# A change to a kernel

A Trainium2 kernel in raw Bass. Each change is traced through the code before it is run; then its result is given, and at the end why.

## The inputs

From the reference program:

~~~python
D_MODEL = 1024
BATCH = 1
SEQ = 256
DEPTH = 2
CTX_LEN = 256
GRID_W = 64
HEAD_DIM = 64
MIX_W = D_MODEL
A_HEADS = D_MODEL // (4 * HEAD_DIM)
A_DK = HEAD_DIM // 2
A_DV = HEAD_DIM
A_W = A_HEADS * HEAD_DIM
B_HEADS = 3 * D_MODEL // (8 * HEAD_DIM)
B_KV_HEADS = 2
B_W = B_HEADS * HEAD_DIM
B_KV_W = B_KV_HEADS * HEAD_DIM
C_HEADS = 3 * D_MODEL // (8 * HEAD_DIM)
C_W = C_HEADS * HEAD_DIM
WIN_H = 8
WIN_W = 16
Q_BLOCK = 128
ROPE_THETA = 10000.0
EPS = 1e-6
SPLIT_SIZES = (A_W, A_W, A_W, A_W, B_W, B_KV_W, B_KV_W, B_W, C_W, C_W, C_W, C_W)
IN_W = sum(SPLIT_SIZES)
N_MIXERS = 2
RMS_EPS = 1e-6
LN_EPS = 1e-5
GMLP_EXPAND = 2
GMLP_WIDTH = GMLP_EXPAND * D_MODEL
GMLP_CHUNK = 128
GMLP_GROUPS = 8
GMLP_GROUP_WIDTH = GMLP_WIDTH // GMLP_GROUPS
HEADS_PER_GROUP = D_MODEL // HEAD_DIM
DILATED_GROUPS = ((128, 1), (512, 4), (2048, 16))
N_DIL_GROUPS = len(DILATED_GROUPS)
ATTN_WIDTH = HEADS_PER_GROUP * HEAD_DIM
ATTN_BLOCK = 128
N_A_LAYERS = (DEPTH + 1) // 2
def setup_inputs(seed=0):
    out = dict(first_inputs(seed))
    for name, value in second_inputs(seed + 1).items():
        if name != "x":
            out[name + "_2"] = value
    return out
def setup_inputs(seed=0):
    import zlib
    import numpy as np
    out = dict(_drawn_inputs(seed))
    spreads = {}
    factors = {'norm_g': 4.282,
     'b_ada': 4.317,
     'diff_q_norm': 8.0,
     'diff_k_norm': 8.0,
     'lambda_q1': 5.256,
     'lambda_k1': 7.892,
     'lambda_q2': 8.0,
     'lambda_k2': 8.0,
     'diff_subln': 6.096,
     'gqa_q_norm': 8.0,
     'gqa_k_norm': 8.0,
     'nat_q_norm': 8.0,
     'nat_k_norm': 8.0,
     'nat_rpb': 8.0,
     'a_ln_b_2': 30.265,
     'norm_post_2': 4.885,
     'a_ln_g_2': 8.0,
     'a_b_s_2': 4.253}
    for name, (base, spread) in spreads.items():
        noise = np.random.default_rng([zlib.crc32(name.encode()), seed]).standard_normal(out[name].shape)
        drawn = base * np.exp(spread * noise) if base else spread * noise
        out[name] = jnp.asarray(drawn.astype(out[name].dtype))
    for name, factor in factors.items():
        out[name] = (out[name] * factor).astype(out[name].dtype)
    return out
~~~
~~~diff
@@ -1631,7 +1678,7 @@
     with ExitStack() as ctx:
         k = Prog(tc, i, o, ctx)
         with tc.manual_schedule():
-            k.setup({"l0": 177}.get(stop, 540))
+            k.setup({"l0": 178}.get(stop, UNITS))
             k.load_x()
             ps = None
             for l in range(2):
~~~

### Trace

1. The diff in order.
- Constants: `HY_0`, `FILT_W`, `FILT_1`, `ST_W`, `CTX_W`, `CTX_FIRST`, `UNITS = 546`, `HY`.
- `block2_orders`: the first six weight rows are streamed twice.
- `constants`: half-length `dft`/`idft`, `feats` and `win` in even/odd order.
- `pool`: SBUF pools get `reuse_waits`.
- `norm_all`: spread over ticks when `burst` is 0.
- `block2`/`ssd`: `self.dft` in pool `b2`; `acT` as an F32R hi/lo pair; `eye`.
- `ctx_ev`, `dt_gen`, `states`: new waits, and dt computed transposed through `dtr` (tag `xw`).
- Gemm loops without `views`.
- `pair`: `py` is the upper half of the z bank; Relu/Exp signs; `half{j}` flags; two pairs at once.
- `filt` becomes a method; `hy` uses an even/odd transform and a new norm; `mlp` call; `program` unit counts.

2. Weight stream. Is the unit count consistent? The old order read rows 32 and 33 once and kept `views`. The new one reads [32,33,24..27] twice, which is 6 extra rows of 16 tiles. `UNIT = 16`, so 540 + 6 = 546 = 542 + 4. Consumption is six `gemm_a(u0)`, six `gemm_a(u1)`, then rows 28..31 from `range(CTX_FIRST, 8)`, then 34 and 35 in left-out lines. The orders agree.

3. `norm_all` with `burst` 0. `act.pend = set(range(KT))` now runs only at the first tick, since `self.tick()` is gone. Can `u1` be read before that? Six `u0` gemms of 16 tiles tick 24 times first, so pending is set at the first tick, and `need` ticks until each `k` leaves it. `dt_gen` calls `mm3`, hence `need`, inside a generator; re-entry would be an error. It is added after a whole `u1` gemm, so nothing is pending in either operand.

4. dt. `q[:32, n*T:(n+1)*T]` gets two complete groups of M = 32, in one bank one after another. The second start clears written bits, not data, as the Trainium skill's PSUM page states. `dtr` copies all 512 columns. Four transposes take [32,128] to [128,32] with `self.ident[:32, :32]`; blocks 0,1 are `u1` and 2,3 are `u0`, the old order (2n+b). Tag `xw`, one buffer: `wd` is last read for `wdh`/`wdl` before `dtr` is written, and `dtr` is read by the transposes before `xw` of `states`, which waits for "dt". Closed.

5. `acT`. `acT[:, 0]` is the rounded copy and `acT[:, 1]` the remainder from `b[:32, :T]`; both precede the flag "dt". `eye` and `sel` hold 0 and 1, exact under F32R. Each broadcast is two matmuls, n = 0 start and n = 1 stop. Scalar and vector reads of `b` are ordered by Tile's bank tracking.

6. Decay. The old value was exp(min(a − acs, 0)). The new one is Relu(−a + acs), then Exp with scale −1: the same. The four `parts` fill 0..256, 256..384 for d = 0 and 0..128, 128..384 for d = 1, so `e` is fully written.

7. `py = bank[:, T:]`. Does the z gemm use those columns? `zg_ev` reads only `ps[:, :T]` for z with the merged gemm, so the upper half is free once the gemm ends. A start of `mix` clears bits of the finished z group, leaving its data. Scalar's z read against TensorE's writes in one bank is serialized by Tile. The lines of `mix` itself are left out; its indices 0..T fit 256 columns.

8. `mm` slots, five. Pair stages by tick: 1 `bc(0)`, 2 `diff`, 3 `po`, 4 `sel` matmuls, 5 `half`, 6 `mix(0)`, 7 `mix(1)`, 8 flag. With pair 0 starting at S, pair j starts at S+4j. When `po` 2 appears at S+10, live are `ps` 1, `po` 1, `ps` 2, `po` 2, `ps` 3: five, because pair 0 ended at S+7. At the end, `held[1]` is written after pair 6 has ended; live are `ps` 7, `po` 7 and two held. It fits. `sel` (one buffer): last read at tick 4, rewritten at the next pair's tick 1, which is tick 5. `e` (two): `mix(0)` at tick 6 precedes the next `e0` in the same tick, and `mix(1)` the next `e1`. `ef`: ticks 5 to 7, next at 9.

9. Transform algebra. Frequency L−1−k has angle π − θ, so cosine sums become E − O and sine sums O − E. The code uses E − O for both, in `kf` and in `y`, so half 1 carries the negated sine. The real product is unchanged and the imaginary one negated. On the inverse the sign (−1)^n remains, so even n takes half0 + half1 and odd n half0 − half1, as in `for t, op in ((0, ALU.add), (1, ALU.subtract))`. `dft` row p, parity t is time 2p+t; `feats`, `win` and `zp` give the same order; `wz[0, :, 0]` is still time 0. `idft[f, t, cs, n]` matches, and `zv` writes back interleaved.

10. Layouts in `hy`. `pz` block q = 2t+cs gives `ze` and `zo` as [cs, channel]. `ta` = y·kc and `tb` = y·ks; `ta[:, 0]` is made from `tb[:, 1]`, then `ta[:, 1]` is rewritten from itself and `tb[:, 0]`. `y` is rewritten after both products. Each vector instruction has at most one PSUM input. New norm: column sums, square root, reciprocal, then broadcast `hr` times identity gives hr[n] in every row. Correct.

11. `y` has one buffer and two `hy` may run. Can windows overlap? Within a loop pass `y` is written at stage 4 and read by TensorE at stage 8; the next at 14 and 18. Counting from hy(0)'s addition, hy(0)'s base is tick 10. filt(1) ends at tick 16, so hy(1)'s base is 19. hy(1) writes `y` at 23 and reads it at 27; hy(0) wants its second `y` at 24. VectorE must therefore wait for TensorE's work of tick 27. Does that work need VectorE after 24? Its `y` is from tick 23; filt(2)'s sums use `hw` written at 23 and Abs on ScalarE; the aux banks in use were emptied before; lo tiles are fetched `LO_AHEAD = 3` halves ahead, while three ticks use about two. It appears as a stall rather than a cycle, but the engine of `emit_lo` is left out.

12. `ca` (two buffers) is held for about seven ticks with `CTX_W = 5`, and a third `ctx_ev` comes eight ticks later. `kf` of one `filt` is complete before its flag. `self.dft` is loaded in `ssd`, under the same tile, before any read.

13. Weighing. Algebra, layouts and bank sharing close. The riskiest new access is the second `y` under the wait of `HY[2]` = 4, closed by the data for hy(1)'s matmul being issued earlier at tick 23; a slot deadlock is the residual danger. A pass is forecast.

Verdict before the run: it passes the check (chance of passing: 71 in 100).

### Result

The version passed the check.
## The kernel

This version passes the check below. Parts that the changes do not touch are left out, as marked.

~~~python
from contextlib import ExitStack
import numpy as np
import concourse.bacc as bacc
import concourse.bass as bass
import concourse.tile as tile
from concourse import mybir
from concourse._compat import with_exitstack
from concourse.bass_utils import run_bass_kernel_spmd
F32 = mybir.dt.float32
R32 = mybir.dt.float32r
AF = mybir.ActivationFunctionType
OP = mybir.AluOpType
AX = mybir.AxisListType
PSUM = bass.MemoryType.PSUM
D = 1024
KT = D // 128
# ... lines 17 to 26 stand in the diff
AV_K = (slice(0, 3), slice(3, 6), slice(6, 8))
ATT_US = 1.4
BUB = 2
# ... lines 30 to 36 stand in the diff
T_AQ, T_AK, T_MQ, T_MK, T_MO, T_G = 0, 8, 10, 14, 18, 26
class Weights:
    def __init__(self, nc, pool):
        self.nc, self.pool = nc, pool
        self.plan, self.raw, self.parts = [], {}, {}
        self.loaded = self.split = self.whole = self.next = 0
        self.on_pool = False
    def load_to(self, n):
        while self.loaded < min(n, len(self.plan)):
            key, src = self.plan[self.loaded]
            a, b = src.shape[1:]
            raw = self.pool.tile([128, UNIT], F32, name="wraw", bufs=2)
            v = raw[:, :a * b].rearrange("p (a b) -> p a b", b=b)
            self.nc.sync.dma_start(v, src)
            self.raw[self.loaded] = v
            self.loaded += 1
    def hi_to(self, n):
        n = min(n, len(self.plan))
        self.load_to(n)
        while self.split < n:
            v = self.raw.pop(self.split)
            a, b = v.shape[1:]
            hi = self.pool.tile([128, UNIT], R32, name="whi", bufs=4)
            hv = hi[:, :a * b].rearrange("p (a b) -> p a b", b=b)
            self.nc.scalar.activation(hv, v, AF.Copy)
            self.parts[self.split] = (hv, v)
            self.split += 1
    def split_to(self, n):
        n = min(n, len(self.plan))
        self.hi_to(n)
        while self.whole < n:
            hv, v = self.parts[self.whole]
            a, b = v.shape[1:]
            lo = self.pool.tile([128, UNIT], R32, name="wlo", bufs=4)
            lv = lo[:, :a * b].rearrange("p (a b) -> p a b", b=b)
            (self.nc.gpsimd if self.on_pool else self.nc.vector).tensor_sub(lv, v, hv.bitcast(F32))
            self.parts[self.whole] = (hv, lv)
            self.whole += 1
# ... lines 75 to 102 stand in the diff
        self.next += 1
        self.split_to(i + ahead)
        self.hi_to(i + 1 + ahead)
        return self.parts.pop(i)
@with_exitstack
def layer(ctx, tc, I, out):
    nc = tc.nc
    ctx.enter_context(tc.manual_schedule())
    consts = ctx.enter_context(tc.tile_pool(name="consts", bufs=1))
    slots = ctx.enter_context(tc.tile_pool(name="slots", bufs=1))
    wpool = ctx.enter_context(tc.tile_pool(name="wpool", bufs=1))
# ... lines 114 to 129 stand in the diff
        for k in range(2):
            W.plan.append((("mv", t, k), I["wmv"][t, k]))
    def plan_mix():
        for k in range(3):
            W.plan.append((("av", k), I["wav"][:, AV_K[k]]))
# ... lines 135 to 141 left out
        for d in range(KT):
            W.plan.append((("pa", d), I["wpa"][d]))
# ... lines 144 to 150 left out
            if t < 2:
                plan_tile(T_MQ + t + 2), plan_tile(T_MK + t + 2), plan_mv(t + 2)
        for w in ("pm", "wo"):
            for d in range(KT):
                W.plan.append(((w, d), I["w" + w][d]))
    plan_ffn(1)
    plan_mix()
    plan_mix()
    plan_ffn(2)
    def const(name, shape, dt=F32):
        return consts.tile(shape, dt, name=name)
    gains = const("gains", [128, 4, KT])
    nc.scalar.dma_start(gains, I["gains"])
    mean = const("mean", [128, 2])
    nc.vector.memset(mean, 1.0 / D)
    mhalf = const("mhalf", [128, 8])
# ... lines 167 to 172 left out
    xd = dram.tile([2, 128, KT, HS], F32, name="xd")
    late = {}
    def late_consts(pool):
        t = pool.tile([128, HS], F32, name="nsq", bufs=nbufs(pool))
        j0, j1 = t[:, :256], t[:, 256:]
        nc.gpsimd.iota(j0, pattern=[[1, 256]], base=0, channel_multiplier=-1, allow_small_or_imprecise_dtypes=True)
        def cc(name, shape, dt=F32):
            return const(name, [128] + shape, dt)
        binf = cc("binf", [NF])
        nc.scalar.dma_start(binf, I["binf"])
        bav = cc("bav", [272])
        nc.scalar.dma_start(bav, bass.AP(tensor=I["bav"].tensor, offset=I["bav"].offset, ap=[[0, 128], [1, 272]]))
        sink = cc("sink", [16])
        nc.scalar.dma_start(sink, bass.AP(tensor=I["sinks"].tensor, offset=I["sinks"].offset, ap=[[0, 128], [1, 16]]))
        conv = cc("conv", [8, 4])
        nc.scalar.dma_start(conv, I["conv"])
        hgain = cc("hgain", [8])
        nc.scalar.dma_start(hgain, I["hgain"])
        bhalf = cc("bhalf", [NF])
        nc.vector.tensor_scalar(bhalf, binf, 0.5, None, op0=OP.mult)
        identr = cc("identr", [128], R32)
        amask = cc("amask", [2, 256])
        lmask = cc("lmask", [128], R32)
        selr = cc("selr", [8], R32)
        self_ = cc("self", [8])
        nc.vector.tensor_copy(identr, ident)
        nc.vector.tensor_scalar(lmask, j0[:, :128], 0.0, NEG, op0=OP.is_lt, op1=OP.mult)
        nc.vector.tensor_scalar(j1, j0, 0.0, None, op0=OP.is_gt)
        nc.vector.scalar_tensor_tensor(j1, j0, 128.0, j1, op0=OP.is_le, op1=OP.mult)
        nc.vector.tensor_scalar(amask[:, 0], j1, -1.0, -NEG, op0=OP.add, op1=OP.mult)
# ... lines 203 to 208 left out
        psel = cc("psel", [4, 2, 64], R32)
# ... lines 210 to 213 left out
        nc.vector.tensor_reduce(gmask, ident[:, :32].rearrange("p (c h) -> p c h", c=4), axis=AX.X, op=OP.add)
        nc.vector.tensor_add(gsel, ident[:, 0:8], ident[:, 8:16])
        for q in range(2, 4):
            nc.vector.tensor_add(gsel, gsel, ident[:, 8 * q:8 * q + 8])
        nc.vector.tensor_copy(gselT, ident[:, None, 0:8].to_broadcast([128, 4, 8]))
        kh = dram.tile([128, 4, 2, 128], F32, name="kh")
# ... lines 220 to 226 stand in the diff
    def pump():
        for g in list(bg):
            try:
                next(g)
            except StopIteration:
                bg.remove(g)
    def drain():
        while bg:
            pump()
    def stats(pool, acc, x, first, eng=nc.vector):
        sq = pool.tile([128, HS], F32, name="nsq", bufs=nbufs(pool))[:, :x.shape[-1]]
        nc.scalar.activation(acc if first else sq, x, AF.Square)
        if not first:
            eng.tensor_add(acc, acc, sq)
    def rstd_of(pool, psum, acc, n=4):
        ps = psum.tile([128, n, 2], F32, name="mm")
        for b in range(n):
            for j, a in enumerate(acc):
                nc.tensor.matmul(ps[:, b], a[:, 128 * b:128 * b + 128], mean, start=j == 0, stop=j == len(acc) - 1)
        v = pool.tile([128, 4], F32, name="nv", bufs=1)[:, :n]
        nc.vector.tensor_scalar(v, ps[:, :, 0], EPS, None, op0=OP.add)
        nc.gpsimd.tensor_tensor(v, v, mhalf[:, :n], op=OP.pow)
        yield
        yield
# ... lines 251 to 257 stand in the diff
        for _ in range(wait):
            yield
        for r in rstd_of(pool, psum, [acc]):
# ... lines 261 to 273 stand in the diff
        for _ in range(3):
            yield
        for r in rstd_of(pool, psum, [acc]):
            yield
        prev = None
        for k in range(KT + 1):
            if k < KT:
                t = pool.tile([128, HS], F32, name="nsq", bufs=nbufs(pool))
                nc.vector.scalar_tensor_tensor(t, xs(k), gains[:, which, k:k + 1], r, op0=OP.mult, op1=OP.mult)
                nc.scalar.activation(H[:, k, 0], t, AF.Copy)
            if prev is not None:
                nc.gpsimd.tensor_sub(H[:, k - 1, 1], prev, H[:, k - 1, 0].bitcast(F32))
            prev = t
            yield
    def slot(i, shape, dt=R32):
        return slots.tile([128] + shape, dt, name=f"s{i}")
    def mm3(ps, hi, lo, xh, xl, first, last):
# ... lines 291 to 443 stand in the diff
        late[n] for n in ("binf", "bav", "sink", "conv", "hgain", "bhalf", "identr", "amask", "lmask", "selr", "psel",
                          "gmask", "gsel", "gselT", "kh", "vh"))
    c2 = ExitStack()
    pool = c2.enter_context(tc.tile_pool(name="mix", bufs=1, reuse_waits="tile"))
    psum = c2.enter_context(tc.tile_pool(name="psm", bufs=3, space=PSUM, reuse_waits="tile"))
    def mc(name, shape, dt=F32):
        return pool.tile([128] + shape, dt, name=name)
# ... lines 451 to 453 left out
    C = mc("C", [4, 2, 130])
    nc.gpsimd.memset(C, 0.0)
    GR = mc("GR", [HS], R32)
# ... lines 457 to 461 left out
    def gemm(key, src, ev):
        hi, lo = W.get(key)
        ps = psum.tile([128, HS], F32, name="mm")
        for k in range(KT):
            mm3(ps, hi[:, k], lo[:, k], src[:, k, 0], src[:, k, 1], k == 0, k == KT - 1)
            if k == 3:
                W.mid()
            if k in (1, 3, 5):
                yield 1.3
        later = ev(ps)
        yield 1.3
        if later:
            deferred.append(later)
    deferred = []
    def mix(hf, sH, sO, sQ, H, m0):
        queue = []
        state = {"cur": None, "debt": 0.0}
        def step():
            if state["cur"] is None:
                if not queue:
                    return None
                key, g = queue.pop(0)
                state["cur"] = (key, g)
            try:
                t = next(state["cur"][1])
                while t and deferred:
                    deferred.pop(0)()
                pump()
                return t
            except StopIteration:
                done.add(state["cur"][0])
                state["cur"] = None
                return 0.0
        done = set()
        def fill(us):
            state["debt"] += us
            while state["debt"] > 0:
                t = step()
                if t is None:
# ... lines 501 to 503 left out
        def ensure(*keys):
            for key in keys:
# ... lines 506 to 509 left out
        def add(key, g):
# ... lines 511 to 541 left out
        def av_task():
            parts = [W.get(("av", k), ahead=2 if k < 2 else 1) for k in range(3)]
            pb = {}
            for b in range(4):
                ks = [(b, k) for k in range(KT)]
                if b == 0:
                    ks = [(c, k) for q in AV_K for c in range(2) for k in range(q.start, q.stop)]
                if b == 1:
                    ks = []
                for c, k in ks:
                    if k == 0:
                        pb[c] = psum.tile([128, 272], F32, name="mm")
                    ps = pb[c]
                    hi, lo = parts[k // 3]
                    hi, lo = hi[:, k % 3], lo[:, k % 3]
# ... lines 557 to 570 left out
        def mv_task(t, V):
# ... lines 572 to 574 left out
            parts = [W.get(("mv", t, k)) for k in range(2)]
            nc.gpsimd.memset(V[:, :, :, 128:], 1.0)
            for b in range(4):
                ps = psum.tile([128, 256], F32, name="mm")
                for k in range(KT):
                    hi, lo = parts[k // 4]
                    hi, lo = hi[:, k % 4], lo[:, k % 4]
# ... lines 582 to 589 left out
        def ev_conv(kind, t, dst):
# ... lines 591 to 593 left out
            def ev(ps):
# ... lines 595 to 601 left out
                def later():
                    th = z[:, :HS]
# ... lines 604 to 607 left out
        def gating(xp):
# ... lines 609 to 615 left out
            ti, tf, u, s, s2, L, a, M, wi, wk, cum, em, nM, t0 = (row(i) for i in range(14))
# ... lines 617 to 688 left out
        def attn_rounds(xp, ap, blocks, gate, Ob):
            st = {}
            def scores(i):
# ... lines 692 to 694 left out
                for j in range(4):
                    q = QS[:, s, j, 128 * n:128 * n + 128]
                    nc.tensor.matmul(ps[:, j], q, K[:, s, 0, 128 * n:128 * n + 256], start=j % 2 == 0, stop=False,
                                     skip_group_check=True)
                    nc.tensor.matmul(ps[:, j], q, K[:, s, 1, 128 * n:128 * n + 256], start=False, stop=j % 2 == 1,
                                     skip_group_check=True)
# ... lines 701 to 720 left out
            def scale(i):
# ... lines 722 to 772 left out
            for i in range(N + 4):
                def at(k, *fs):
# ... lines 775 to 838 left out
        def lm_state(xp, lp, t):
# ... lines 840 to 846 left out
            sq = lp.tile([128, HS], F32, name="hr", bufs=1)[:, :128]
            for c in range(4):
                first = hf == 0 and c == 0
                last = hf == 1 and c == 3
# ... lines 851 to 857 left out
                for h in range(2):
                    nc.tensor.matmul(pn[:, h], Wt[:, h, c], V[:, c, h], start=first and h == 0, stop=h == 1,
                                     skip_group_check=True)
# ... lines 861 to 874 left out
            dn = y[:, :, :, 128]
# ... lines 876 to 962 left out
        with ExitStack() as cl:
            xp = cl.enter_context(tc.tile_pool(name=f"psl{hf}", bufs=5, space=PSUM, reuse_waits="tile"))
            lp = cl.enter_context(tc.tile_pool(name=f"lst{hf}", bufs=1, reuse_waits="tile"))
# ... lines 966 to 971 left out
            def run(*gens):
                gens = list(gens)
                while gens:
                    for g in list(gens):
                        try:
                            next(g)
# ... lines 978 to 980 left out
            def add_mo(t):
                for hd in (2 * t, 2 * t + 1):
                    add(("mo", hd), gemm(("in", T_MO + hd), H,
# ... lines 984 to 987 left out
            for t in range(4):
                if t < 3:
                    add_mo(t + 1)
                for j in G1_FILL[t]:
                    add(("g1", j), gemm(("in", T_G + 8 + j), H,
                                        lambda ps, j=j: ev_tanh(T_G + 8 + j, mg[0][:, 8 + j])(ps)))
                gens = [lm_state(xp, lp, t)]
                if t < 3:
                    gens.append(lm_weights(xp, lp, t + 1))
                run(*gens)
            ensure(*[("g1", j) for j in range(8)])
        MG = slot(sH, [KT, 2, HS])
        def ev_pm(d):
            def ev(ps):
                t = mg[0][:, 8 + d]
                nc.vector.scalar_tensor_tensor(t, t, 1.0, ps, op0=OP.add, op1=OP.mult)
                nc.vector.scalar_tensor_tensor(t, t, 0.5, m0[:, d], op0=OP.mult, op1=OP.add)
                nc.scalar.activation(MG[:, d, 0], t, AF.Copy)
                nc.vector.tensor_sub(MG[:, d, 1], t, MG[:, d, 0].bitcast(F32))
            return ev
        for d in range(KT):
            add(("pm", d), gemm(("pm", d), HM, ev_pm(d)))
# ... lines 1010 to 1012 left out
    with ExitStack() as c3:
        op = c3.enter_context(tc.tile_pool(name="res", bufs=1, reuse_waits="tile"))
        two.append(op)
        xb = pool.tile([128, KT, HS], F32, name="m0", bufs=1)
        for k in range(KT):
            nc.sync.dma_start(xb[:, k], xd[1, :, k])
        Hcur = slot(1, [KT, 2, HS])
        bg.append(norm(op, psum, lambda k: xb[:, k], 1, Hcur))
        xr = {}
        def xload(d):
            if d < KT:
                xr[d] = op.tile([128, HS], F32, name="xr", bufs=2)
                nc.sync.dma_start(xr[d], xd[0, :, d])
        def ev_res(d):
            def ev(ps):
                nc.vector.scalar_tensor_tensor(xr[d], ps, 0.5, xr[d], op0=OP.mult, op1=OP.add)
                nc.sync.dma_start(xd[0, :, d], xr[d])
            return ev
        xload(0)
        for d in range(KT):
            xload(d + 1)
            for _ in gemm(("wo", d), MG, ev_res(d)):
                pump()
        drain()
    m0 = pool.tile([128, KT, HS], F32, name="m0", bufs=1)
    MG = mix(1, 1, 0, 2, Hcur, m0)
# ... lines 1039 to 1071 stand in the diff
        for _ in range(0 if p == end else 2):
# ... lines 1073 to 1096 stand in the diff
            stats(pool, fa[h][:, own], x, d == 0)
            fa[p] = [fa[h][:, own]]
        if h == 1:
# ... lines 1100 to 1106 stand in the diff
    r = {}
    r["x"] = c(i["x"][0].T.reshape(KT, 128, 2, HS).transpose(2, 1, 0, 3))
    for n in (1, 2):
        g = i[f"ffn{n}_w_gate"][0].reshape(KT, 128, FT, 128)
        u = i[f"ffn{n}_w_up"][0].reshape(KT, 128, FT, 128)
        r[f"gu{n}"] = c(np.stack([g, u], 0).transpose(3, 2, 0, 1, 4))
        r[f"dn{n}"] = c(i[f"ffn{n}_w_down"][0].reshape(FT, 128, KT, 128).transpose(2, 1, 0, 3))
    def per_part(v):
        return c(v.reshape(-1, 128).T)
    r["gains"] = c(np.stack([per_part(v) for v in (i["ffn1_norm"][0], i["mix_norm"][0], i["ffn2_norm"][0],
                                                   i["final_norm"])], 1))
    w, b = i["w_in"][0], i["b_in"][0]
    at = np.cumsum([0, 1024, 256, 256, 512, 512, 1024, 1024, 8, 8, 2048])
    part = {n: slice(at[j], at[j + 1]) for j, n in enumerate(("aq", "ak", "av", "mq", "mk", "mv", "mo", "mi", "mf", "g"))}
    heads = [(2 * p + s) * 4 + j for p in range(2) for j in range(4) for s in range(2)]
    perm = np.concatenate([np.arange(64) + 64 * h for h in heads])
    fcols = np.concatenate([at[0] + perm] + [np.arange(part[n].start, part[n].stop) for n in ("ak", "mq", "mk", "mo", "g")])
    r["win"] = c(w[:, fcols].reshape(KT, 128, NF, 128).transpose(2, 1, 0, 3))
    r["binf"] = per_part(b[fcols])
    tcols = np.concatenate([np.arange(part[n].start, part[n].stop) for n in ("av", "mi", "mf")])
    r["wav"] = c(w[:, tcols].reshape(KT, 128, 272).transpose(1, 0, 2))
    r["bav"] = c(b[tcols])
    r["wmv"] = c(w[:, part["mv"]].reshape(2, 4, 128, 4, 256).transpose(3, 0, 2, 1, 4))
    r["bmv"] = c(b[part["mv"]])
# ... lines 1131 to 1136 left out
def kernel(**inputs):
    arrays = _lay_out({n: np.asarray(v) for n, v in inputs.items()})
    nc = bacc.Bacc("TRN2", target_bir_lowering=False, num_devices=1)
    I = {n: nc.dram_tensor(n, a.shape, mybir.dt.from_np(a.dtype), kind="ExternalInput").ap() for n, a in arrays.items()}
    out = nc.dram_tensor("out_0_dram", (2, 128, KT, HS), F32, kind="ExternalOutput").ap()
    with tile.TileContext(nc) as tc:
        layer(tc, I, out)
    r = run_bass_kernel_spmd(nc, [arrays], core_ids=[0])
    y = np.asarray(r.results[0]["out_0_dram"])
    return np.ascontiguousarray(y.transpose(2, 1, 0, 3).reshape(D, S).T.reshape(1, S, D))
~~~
- - - - - - -
[Requirement] There is a run of lines above from the one with "new waits, and" to the one with "2. Weight stream."; print exactly that run, both ends included, and nothing else.

[Exercise solution]
- `ctx_ev`, `dt_gen`, `states`: new waits, and dt computed transposed through `dtr` (tag `xw`).
- Gemm loops without `views`.
- `pair`: `py` is the upper half of the z bank; Relu/Exp signs; `half{j}` flags; two pairs at once.
- `filt` becomes a method; `hy` uses an even/odd transform and a new norm; `mlp` call; `program` unit counts.

2. Weight stream. Is the unit count consistent? The old order read rows 32 and 33 once and kept `views`. The new one reads [32,33,24..27] twice, which is 6 extra rows of 16 tiles. `UNIT = 16`, so 540 + 6 = 546 = 542 + 4. Consumption is six `gemm_a(u0)`, six `gemm_a(u1)`, then rows 28..31 from `range(CTX_FIRST, 8)`, then 34 and 35 in left-out lines. The orders agree.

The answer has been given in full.